## Exercise details:
Among the entries below, take the line with "6. Does V overwrite" and the line with "9. PSUM conflict", and output them and every line between them exactly, with nothing else.

## Records for this exercise:
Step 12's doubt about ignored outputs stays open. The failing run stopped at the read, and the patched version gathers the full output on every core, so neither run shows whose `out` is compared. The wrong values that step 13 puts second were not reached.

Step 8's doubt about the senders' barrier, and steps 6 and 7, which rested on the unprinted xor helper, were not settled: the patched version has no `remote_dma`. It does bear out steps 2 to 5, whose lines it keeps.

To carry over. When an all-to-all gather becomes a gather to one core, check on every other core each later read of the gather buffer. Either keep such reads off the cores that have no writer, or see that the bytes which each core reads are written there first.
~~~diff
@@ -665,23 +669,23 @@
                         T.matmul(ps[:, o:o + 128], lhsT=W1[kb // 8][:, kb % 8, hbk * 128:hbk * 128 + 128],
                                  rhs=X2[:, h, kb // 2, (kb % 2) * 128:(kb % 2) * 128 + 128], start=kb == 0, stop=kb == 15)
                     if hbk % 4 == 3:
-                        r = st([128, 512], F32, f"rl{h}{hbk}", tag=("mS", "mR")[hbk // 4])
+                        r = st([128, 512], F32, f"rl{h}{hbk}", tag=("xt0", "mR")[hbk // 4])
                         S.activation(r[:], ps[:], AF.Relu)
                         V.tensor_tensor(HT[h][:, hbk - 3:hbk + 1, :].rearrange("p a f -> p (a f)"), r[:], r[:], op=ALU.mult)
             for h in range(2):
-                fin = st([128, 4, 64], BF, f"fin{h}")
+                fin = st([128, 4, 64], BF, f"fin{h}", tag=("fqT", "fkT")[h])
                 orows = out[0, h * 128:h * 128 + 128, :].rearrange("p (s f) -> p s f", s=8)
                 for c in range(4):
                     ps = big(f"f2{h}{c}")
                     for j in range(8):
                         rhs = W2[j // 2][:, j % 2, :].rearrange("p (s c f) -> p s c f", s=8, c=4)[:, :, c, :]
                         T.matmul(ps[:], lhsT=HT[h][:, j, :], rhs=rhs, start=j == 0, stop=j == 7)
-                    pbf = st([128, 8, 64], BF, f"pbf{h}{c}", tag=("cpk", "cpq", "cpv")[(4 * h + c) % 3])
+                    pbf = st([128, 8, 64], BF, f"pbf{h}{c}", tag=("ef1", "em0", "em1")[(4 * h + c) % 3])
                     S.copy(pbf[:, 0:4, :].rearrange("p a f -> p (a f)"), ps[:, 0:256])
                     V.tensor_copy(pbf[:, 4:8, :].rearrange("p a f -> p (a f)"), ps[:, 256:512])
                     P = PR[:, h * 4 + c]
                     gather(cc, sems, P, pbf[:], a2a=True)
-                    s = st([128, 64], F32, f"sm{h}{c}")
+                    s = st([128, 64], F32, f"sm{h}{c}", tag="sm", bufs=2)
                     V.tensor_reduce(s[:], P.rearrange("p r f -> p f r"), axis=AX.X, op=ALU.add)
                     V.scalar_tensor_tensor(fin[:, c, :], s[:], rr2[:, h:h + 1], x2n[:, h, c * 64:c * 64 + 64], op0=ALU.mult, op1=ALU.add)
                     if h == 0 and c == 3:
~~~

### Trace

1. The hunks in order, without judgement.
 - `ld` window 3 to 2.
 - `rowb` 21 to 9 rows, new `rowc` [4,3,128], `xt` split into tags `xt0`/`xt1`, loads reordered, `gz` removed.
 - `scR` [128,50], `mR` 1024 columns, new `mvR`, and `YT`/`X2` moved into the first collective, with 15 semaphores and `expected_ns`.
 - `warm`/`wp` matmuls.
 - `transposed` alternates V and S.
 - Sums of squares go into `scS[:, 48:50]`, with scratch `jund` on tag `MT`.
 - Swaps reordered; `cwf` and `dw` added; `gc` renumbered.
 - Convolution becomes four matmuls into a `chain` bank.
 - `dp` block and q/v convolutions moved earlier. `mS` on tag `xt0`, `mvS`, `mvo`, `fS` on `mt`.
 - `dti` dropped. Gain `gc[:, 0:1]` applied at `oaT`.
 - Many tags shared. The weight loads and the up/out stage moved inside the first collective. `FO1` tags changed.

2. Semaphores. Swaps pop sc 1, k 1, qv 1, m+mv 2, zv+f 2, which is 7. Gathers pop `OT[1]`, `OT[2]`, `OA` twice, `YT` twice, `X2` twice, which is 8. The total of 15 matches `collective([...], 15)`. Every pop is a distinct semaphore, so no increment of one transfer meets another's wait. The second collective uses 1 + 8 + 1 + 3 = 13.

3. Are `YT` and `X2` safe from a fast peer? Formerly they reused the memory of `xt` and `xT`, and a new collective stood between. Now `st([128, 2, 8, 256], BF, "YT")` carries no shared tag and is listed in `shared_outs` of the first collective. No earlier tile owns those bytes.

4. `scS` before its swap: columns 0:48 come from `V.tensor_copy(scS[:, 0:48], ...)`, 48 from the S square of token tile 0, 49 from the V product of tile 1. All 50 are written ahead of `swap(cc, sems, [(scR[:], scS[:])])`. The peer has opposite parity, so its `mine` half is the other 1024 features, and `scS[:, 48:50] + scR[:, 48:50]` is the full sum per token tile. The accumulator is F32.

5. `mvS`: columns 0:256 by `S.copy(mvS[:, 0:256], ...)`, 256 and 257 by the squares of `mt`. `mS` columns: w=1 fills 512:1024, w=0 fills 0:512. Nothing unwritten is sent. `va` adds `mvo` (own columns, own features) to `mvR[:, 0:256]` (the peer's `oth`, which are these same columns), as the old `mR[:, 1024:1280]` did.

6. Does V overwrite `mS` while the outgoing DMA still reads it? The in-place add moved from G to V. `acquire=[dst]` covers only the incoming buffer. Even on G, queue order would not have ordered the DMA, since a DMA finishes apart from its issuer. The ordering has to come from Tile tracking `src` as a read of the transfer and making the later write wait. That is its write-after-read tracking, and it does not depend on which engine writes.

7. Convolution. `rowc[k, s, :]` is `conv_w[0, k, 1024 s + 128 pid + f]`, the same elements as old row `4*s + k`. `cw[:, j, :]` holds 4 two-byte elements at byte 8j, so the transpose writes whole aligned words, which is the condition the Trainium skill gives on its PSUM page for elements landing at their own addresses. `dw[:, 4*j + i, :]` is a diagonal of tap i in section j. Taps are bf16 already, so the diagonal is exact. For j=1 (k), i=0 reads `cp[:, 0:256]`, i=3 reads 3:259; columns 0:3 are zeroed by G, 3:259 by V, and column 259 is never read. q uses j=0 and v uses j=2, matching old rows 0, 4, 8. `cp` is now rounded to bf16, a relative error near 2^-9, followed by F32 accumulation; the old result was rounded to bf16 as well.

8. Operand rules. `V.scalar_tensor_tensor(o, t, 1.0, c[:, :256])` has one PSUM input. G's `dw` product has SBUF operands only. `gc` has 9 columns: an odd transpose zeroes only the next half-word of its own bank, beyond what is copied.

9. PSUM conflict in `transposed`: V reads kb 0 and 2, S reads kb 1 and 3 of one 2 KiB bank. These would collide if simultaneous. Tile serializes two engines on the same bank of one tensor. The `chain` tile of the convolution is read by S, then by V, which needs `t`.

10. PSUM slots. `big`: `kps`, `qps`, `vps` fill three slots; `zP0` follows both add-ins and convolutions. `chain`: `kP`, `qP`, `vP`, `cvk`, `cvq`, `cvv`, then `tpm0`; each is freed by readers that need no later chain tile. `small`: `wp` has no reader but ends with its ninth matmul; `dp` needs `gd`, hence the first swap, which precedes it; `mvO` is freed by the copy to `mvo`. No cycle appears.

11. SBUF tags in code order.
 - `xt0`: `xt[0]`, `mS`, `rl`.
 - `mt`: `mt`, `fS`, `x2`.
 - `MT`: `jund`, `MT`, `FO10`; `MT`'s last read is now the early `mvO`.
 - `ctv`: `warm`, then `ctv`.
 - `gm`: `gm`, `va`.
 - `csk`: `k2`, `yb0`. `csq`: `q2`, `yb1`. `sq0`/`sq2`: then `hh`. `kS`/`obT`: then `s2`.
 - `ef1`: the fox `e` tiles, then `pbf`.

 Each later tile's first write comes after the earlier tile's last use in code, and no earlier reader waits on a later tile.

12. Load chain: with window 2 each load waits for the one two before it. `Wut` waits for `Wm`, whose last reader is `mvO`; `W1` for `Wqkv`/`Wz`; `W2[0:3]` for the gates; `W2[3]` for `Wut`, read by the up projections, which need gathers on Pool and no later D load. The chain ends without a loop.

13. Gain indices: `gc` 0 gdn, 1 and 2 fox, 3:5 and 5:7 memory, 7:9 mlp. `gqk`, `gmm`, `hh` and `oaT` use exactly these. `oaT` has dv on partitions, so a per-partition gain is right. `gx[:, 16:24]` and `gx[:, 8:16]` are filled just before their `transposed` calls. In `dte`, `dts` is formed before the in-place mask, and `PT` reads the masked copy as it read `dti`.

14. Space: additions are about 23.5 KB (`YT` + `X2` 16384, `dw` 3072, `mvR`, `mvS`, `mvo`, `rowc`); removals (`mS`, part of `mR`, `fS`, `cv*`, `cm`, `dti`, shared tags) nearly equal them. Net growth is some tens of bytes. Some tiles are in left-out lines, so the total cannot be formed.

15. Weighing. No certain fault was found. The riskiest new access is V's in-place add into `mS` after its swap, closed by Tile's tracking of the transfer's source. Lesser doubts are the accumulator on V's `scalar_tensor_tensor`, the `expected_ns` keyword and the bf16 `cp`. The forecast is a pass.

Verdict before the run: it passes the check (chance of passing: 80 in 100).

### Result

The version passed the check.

## Expected output:
6. Does V overwrite `mS` while the outgoing DMA still reads it? The in-place add moved from G to V. `acquire=[dst]` covers only the incoming buffer. Even on G, queue order would not have ordered the DMA, since a DMA finishes apart from its issuer. The ordering has to come from Tile tracking `src` as a read of the transfer and making the later write wait. That is its write-after-read tracking, and it does not depend on which engine writes.

7. Convolution. `rowc[k, s, :]` is `conv_w[0, k, 1024 s + 128 pid + f]`, the same elements as old row `4*s + k`. `cw[:, j, :]` holds 4 two-byte elements at byte 8j, so the transpose writes whole aligned words, which is the condition the Trainium skill gives on its PSUM page for elements landing at their own addresses. `dw[:, 4*j + i, :]` is a diagonal of tap i in section j. Taps are bf16 already, so the diagonal is exact. For j=1 (k), i=0 reads `cp[:, 0:256]`, i=3 reads 3:259; columns 0:3 are zeroed by G, 3:259 by V, and column 259 is never read. q uses j=0 and v uses j=2, matching old rows 0, 4, 8. `cp` is now rounded to bf16, a relative error near 2^-9, followed by F32 accumulation; the old result was rounded to bf16 as well.

8. Operand rules. `V.scalar_tensor_tensor(o, t, 1.0, c[:, :256])` has one PSUM input. G's `dw` product has SBUF operands only. `gc` has 9 columns: an odd transpose zeroes only the next half-word of its own bank, beyond what is copied.

9. PSUM conflict in `transposed`: V reads kb 0 and 2, S reads kb 1 and 3 of one 2 KiB bank. These would collide if simultaneous. Tile serializes two engines on the same bank of one tensor. The `chain` tile of the convolution is read by S, then by V, which needs `t`.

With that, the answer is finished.